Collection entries
# # # # #

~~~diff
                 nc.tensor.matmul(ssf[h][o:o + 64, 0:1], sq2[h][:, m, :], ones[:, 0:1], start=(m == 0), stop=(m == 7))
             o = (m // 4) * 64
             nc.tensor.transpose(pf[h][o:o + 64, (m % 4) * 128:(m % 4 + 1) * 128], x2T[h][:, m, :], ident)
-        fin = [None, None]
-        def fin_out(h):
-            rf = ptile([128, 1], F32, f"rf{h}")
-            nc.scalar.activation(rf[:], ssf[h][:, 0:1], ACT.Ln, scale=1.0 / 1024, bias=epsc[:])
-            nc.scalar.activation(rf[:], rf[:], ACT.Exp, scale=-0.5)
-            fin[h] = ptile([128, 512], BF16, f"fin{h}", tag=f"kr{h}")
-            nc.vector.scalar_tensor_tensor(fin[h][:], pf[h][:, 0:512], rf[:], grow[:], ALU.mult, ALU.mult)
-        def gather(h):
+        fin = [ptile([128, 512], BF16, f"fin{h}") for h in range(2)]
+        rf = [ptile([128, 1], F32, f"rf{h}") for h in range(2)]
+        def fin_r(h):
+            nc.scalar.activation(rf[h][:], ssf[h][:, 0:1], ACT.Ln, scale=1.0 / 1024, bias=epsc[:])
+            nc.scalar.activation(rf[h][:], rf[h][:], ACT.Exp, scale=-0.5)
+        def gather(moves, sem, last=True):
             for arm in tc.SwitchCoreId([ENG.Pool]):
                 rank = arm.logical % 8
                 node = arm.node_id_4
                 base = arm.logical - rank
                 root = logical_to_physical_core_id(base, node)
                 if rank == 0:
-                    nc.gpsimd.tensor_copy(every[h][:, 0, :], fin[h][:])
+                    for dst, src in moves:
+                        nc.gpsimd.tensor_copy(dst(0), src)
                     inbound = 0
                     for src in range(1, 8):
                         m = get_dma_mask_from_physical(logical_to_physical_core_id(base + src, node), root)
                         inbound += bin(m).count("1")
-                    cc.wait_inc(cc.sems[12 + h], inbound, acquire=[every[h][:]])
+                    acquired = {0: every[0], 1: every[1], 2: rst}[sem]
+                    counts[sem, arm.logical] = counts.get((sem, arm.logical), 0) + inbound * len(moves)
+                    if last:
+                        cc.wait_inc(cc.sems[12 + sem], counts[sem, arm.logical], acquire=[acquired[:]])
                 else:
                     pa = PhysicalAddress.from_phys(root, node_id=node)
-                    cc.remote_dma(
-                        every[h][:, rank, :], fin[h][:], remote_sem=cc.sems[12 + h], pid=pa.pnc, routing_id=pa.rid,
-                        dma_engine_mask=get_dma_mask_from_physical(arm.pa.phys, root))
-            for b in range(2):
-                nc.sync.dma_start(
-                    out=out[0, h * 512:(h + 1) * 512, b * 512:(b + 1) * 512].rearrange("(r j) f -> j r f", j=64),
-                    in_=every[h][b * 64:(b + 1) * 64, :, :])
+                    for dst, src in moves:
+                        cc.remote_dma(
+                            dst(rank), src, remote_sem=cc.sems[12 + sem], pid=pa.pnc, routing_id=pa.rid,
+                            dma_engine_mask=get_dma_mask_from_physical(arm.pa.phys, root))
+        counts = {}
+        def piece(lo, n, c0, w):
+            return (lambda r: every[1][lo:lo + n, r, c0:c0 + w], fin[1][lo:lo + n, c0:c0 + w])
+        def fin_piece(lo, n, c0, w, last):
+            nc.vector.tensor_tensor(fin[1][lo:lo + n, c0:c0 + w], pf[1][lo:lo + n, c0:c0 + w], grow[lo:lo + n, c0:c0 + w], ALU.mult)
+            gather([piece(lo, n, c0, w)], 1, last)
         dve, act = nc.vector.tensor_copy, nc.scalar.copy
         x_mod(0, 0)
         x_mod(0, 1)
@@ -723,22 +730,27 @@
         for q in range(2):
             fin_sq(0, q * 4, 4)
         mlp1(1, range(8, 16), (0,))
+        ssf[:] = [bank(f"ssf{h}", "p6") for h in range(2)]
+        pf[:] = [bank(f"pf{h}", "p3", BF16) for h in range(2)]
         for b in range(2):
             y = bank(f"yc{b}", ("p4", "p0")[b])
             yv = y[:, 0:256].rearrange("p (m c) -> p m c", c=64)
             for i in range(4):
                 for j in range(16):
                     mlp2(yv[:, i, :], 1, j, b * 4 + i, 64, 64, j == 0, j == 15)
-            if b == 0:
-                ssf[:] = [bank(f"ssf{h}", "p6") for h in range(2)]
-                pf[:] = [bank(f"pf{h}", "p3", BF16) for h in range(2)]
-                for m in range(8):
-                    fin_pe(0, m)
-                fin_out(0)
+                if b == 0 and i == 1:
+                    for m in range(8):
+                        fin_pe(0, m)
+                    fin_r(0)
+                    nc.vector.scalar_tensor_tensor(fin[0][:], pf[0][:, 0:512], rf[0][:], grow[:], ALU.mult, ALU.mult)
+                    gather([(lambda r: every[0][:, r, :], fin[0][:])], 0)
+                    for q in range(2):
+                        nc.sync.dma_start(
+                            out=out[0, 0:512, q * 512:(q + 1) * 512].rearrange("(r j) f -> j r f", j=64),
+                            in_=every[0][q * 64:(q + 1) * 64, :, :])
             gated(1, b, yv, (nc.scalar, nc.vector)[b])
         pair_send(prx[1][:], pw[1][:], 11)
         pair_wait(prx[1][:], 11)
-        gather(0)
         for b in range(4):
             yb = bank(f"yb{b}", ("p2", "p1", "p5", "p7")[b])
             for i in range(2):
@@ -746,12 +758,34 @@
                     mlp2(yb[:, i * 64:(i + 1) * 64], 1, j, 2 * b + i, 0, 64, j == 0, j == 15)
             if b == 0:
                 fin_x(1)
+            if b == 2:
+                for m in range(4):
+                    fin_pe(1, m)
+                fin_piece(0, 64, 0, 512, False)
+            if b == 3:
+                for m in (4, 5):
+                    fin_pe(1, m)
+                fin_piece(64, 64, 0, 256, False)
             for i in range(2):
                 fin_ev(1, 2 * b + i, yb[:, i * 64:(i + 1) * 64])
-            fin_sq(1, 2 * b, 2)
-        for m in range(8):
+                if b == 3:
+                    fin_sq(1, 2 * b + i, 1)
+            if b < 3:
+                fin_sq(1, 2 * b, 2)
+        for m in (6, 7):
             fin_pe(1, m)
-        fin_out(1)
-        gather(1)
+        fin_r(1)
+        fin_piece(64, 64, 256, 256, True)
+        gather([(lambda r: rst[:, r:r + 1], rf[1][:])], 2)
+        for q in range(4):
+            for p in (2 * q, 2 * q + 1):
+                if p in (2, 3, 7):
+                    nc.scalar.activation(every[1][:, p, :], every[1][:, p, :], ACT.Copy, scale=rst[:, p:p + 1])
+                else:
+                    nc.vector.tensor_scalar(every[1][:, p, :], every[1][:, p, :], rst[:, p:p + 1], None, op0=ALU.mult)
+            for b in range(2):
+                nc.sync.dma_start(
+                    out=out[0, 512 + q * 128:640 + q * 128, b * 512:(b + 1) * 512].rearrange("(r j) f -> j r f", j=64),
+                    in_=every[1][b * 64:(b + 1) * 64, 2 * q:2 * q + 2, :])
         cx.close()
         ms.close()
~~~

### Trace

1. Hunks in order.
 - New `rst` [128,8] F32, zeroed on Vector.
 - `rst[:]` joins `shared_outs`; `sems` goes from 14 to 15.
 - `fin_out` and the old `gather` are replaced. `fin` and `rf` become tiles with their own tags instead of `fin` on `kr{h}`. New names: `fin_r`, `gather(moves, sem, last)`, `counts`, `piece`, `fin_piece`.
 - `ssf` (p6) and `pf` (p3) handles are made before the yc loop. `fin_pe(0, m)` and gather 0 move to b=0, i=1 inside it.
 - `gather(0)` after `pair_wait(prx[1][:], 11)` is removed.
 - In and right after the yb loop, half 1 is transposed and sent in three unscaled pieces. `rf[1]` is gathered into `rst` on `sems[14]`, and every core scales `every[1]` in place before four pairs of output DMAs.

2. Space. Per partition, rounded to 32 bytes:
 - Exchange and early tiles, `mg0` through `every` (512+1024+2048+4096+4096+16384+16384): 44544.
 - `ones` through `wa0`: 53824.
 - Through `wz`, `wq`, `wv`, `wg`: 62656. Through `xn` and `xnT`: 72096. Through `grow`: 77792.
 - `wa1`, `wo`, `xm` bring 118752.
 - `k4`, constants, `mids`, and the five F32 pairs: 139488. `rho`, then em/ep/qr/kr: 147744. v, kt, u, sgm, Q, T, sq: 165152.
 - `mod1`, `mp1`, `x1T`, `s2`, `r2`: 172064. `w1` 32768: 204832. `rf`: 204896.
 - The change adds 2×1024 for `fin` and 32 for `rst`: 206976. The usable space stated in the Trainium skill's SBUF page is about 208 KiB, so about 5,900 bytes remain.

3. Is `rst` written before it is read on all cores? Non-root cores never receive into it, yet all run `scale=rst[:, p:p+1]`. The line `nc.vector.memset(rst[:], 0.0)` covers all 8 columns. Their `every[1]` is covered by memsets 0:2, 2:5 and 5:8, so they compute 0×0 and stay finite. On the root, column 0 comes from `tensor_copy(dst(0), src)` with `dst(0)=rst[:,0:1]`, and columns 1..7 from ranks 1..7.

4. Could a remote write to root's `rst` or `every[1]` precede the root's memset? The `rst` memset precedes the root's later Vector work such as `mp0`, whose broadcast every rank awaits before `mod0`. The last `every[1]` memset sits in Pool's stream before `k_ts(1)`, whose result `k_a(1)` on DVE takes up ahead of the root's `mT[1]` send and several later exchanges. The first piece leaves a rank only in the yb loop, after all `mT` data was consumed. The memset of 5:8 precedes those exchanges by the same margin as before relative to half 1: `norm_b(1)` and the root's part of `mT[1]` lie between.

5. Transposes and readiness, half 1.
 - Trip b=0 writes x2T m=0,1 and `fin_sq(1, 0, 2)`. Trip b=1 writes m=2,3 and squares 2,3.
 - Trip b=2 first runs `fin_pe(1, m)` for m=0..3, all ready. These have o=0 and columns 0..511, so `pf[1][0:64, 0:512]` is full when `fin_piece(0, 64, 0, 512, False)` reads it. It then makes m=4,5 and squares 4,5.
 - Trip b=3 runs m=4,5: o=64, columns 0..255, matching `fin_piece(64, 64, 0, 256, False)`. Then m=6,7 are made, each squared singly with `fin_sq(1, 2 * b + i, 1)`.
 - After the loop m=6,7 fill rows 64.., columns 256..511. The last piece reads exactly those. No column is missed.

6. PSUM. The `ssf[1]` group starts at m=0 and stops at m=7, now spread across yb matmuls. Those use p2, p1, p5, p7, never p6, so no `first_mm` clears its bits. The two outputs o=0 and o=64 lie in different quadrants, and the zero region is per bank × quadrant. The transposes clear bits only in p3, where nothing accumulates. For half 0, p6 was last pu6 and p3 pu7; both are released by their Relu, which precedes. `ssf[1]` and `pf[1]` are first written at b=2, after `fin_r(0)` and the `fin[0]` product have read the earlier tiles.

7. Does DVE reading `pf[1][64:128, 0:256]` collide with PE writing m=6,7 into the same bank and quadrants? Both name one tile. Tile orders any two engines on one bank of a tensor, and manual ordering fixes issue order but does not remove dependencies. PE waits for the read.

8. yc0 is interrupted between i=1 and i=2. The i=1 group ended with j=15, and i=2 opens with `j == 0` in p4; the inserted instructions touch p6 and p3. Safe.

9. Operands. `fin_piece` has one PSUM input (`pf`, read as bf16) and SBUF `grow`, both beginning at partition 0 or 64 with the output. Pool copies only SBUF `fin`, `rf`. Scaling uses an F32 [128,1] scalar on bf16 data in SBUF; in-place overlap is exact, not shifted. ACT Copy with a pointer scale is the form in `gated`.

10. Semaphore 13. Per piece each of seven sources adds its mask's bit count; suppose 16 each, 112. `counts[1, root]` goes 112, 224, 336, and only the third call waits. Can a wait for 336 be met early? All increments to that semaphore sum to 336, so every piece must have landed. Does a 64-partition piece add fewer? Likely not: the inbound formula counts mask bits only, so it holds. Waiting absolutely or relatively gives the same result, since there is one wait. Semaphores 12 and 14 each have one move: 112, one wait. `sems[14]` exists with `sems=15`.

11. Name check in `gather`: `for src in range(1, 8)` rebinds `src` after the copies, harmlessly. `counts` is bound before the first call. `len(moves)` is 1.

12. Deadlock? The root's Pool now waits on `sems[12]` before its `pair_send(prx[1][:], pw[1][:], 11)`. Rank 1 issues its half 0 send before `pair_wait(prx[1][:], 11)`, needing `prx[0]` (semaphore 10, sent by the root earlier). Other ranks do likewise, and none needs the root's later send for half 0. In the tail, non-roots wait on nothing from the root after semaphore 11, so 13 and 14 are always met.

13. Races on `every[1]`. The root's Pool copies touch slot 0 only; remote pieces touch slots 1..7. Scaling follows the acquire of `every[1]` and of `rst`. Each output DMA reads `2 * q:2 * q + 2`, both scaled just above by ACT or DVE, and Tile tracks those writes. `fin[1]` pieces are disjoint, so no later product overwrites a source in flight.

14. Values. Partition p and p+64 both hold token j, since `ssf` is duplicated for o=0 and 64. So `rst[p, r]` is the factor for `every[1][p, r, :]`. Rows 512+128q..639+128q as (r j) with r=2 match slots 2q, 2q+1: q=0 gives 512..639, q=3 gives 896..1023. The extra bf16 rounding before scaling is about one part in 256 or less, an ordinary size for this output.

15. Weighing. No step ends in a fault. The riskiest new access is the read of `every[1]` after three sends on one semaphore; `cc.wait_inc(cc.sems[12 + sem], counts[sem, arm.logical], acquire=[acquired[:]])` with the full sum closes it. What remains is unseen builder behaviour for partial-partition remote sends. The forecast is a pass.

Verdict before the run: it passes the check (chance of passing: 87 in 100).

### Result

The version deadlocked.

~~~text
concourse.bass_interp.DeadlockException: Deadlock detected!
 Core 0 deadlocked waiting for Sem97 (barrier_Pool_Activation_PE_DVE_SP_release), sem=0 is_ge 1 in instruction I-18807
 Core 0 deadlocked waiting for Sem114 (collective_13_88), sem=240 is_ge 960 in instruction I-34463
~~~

# # # # #

Prompt >> Select all lines with the word "adds" from the entries above.

Result of this task >>
 - The change adds 2×1024 for `fin` and 32 for `rst`: 206976. The usable space stated in the Trainium skill's SBUF page is about 208 KiB, so about 5,900 bytes remain.
10. Semaphore 13. Per piece each of seven sources adds its mask's bit count; suppose 16 each, 112. `counts[1, root]` goes 112, 224, 336, and only the third call waits. Can a wait for 336 be met early? All increments to that semaphore sum to 336, so every piece must have landed. Does a 64-partition piece add fewer? Likely not: the inbound formula counts mask bits only, so it holds. Waiting absolutely or relatively gives the same result, since there is one wait. Semaphores 12 and 14 each have one move: 112, one wait. `sems[14]` exists with `sems=15`.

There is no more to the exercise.